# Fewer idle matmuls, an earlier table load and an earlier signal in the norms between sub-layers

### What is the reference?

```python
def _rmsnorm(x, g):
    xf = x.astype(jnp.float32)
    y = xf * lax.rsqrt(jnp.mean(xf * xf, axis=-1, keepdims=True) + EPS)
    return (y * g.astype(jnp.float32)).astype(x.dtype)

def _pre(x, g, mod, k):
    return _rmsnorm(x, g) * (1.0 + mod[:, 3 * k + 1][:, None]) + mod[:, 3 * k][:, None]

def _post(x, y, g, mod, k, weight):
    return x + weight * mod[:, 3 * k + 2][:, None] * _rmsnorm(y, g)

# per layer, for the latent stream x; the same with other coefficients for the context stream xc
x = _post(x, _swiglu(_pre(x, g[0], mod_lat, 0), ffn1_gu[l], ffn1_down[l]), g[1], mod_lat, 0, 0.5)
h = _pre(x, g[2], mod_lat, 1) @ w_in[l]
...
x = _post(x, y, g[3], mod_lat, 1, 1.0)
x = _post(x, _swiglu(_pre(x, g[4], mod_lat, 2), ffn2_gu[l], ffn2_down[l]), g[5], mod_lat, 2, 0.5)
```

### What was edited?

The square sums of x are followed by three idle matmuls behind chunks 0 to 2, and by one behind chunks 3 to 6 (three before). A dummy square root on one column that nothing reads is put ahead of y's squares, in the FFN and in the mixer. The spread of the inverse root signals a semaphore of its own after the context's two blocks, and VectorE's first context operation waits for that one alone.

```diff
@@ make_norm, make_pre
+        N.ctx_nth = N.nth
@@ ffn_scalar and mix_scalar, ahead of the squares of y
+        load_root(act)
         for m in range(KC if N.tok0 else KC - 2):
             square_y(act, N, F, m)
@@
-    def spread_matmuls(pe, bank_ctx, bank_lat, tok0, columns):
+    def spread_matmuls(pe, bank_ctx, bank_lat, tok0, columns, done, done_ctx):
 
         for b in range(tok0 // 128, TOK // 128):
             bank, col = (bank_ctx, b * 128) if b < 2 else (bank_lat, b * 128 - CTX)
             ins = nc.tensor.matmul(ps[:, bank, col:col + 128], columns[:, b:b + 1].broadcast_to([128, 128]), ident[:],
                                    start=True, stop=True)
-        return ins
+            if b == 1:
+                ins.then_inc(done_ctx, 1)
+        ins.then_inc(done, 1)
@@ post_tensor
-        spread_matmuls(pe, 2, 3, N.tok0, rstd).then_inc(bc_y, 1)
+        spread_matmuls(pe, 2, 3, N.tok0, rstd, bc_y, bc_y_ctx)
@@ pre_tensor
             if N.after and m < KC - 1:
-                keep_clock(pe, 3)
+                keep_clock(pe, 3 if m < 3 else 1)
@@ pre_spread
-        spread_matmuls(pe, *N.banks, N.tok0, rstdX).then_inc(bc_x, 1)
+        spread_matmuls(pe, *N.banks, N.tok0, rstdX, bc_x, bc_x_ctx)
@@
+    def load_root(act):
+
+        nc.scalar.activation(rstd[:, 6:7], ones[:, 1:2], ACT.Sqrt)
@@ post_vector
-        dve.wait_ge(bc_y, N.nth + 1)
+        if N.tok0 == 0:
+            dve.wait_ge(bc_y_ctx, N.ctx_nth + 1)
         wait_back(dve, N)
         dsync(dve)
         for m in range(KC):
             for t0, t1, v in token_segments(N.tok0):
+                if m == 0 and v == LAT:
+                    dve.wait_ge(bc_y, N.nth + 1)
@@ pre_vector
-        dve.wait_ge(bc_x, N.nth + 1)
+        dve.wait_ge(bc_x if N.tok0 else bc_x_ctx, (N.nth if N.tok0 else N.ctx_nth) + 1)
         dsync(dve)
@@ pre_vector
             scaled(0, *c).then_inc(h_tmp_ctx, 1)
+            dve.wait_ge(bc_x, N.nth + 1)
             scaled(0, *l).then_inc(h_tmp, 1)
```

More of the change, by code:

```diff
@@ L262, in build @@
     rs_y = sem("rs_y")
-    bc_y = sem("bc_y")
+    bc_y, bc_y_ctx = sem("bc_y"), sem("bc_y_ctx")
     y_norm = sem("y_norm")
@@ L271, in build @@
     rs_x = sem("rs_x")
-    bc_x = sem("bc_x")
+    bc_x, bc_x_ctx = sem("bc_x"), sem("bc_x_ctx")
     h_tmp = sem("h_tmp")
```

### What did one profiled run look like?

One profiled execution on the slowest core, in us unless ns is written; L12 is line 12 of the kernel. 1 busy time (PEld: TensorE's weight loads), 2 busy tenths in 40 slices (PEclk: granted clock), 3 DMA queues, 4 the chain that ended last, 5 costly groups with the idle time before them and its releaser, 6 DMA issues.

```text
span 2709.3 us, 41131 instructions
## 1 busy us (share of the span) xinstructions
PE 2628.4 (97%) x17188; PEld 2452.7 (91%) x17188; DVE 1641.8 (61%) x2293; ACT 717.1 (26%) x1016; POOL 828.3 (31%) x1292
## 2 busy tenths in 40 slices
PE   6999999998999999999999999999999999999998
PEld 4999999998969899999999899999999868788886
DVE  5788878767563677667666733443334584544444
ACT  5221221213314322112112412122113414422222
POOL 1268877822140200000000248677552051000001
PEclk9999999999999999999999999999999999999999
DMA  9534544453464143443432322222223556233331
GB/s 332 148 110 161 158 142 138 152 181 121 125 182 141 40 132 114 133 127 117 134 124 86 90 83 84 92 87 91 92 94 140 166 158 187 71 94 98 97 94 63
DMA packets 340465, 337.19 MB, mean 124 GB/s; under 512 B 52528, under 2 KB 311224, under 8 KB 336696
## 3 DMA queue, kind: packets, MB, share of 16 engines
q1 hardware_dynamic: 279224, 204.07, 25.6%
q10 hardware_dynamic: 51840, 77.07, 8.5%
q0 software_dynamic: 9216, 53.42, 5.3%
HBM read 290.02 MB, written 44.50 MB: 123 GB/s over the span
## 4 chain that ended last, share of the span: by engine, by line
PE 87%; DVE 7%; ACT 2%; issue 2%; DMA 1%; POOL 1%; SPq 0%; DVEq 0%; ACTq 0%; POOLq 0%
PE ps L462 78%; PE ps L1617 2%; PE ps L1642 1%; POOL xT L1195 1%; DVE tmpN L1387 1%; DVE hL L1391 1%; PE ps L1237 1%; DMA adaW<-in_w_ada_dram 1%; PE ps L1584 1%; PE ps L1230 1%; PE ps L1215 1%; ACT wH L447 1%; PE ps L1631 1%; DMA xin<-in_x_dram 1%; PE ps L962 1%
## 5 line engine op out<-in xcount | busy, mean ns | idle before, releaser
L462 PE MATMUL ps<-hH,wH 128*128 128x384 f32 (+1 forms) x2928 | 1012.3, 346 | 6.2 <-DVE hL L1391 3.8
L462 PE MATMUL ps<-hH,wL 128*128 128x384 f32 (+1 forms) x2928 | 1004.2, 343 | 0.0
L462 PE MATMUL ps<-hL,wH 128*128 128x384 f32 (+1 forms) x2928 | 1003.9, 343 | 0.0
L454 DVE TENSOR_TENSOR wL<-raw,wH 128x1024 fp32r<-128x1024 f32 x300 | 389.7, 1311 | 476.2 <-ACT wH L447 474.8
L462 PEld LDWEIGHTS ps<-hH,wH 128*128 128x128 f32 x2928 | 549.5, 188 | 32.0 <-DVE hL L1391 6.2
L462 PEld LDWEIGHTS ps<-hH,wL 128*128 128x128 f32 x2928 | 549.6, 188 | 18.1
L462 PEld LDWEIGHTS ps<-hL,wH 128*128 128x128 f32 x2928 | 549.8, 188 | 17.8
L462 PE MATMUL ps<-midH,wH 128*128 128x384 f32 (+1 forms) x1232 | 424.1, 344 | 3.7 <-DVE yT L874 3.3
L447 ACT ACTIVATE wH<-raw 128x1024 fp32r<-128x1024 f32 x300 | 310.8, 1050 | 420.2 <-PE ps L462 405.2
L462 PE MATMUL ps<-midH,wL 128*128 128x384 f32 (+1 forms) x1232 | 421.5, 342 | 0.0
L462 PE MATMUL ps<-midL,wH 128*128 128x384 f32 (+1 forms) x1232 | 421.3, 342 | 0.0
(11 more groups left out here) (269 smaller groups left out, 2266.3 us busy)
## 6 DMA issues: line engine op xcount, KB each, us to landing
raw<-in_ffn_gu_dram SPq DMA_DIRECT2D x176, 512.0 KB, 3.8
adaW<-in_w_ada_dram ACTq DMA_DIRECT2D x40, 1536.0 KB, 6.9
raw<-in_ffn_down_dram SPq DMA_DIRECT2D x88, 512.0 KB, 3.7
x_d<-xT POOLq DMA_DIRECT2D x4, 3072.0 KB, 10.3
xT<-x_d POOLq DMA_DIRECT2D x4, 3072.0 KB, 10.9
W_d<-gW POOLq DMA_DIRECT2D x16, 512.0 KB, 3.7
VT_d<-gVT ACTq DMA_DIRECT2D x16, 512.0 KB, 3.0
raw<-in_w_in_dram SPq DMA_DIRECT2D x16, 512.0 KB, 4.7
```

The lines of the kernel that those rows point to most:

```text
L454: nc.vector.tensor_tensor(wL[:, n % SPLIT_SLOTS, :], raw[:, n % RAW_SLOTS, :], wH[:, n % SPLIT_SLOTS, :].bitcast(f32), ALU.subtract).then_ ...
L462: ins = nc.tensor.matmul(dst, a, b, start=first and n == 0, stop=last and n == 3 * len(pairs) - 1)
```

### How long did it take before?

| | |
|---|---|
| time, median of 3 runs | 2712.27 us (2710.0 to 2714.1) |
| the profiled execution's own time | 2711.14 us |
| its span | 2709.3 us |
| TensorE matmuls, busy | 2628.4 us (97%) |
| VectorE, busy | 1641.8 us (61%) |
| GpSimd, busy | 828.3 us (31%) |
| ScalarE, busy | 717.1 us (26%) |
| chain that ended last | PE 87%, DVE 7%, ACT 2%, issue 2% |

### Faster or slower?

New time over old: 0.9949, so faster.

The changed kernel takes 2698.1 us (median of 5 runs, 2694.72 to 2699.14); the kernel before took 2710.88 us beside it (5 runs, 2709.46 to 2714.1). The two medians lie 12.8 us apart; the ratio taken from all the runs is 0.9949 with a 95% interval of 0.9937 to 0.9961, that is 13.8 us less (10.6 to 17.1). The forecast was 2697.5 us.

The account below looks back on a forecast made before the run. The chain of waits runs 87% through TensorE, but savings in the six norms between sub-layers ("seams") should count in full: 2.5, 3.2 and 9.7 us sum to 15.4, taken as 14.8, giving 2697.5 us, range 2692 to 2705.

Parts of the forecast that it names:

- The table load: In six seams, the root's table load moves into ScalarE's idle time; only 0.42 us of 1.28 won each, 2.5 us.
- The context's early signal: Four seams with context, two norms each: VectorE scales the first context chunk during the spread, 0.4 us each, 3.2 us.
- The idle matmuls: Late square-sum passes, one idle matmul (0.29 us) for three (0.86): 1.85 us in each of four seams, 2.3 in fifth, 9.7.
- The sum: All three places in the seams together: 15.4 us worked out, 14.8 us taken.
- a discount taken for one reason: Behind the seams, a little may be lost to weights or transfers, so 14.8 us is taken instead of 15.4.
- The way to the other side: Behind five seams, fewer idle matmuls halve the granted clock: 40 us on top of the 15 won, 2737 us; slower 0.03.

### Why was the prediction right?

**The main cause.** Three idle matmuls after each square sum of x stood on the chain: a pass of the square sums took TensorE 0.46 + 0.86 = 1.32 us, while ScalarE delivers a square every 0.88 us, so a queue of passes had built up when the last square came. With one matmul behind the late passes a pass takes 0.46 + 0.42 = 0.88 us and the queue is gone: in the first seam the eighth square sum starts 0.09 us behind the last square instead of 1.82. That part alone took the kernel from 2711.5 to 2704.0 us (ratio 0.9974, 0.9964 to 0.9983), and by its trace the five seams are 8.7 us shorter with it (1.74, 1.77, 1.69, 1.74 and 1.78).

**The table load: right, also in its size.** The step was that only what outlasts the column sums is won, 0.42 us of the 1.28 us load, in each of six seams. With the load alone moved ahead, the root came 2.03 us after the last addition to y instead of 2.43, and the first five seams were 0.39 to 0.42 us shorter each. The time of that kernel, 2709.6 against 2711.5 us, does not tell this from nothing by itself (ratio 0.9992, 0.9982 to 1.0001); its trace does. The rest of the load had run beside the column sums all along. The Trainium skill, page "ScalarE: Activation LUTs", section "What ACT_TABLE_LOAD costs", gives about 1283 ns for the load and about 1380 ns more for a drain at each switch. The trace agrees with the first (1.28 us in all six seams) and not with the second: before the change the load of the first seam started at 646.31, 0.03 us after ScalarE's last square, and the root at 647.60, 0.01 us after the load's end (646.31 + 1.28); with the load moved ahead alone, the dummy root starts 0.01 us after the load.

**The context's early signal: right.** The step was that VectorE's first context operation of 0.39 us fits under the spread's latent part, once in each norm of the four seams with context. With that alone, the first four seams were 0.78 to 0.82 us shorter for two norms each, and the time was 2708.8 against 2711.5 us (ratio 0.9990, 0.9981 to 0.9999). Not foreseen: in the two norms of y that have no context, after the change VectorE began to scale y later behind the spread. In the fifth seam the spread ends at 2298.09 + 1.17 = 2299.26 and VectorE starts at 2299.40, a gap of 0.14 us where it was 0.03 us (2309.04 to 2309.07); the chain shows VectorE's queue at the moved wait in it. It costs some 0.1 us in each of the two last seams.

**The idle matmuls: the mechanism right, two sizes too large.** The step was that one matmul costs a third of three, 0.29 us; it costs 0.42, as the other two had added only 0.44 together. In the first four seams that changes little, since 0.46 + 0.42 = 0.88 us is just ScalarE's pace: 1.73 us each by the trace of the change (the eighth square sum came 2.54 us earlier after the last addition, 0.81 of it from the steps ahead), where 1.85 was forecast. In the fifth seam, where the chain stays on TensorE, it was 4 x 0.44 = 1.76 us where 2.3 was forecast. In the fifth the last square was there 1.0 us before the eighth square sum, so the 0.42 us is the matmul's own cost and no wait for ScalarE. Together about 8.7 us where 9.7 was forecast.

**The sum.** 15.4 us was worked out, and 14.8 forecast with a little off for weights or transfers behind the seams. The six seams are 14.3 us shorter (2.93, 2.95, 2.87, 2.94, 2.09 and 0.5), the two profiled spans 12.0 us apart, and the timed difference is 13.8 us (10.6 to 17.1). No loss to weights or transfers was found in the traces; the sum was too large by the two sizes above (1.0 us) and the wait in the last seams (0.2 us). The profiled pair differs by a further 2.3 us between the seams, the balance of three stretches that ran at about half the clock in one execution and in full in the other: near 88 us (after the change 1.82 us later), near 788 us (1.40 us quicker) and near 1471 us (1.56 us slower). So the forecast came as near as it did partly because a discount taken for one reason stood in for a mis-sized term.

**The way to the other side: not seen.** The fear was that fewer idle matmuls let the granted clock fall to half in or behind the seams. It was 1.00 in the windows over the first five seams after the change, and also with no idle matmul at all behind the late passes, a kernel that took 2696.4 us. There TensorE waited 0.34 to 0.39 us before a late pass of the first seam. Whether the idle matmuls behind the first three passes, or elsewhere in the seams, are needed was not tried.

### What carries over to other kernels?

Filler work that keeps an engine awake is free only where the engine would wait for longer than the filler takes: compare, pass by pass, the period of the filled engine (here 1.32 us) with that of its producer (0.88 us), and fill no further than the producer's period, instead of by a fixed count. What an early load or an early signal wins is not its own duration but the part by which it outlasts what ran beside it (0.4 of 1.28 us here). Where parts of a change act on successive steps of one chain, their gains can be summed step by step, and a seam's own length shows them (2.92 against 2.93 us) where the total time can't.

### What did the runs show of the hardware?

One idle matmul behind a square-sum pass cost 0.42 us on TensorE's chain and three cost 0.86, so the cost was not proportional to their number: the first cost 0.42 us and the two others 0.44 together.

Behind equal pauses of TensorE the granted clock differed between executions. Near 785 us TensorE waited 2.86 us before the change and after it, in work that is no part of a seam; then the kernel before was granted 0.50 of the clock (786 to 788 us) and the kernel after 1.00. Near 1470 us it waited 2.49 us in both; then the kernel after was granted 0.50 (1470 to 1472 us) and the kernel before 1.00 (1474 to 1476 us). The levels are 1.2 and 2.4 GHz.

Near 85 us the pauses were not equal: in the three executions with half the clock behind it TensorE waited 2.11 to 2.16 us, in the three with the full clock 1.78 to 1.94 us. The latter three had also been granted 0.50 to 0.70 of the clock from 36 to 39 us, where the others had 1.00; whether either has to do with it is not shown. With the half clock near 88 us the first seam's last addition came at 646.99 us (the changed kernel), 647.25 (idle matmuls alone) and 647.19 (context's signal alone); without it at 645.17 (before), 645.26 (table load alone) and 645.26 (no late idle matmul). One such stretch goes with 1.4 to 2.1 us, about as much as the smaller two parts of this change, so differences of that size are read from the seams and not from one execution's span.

• Task description:
Using the listing above, return word for word each line from the one that has "2%, issue 2% |" through the one that has "The changed kernel takes", and no line outside that range.

• Result for this task:
| chain that ended last | PE 87%, DVE 7%, ACT 2%, issue 2% |

### Faster or slower?

New time over old: 0.9949, so faster.

The changed kernel takes 2698.1 us (median of 5 runs, 2694.72 to 2699.14); the kernel before took 2710.88 us beside it (5 runs, 2709.46 to 2714.1). The two medians lie 12.8 us apart; the ratio taken from all the runs is 0.9949 with a 95% interval of 0.9937 to 0.9961, that is 13.8 us less (10.6 to 17.1). The forecast was 2697.5 us.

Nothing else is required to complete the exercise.